◆ **Exercise**: Return the full set of entries exactly. Omit none.

◆ **Task inputs**:
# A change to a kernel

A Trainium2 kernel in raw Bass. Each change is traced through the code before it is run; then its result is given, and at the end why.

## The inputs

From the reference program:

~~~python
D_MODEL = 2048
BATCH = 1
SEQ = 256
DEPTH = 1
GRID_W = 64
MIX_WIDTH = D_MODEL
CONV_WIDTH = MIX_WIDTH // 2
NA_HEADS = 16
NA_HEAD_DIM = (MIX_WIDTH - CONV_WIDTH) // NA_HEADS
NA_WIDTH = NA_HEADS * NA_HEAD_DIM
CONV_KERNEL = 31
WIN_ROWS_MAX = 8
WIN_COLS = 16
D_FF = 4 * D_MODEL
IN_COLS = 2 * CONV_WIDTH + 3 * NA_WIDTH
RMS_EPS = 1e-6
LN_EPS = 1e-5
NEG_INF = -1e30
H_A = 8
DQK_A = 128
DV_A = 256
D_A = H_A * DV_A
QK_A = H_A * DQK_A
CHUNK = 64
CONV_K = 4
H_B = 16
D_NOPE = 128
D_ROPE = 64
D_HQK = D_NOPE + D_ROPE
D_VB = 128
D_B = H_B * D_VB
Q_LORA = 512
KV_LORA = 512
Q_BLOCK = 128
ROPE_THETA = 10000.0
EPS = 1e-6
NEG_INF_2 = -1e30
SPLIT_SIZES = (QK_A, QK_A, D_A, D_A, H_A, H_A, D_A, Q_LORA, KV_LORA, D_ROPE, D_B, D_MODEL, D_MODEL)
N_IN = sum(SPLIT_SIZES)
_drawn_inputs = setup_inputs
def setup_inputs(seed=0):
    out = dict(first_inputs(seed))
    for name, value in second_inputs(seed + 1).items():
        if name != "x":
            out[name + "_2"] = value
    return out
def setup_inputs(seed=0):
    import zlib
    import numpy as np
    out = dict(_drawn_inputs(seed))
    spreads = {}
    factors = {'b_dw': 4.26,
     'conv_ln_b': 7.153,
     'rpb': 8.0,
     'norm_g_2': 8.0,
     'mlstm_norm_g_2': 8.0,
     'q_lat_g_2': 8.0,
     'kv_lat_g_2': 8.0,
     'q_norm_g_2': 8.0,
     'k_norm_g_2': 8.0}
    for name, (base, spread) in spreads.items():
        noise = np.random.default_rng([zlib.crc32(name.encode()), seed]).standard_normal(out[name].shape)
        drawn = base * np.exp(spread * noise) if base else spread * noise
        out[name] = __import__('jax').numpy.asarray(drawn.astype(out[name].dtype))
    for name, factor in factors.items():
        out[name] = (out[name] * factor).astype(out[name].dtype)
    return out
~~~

◆ **Answer to this task**:
# A change to a kernel

A Trainium2 kernel in raw Bass. Each change is traced through the code before it is run; then its result is given, and at the end why.

## The inputs

From the reference program:

~~~python
D_MODEL = 2048
BATCH = 1
SEQ = 256
DEPTH = 1
GRID_W = 64
MIX_WIDTH = D_MODEL
CONV_WIDTH = MIX_WIDTH // 2
NA_HEADS = 16
NA_HEAD_DIM = (MIX_WIDTH - CONV_WIDTH) // NA_HEADS
NA_WIDTH = NA_HEADS * NA_HEAD_DIM
CONV_KERNEL = 31
WIN_ROWS_MAX = 8
WIN_COLS = 16
D_FF = 4 * D_MODEL
IN_COLS = 2 * CONV_WIDTH + 3 * NA_WIDTH
RMS_EPS = 1e-6
LN_EPS = 1e-5
NEG_INF = -1e30
H_A = 8
DQK_A = 128
DV_A = 256
D_A = H_A * DV_A
QK_A = H_A * DQK_A
CHUNK = 64
CONV_K = 4
H_B = 16
D_NOPE = 128
D_ROPE = 64
D_HQK = D_NOPE + D_ROPE
D_VB = 128
D_B = H_B * D_VB
Q_LORA = 512
KV_LORA = 512
Q_BLOCK = 128
ROPE_THETA = 10000.0
EPS = 1e-6
NEG_INF_2 = -1e30
SPLIT_SIZES = (QK_A, QK_A, D_A, D_A, H_A, H_A, D_A, Q_LORA, KV_LORA, D_ROPE, D_B, D_MODEL, D_MODEL)
N_IN = sum(SPLIT_SIZES)
_drawn_inputs = setup_inputs
def setup_inputs(seed=0):
    out = dict(first_inputs(seed))
    for name, value in second_inputs(seed + 1).items():
        if name != "x":
            out[name + "_2"] = value
    return out
def setup_inputs(seed=0):
    import zlib
    import numpy as np
    out = dict(_drawn_inputs(seed))
    spreads = {}
    factors = {'b_dw': 4.26,
     'conv_ln_b': 7.153,
     'rpb': 8.0,
     'norm_g_2': 8.0,
     'mlstm_norm_g_2': 8.0,
     'q_lat_g_2': 8.0,
     'kv_lat_g_2': 8.0,
     'q_norm_g_2': 8.0,
     'k_norm_g_2': 8.0}
    for name, (base, spread) in spreads.items():
        noise = np.random.default_rng([zlib.crc32(name.encode()), seed]).standard_normal(out[name].shape)
        drawn = base * np.exp(spread * noise) if base else spread * noise
        out[name] = __import__('jax').numpy.asarray(drawn.astype(out[name].dtype))
    for name, factor in factors.items():
        out[name] = (out[name] * factor).astype(out[name].dtype)
    return out
~~~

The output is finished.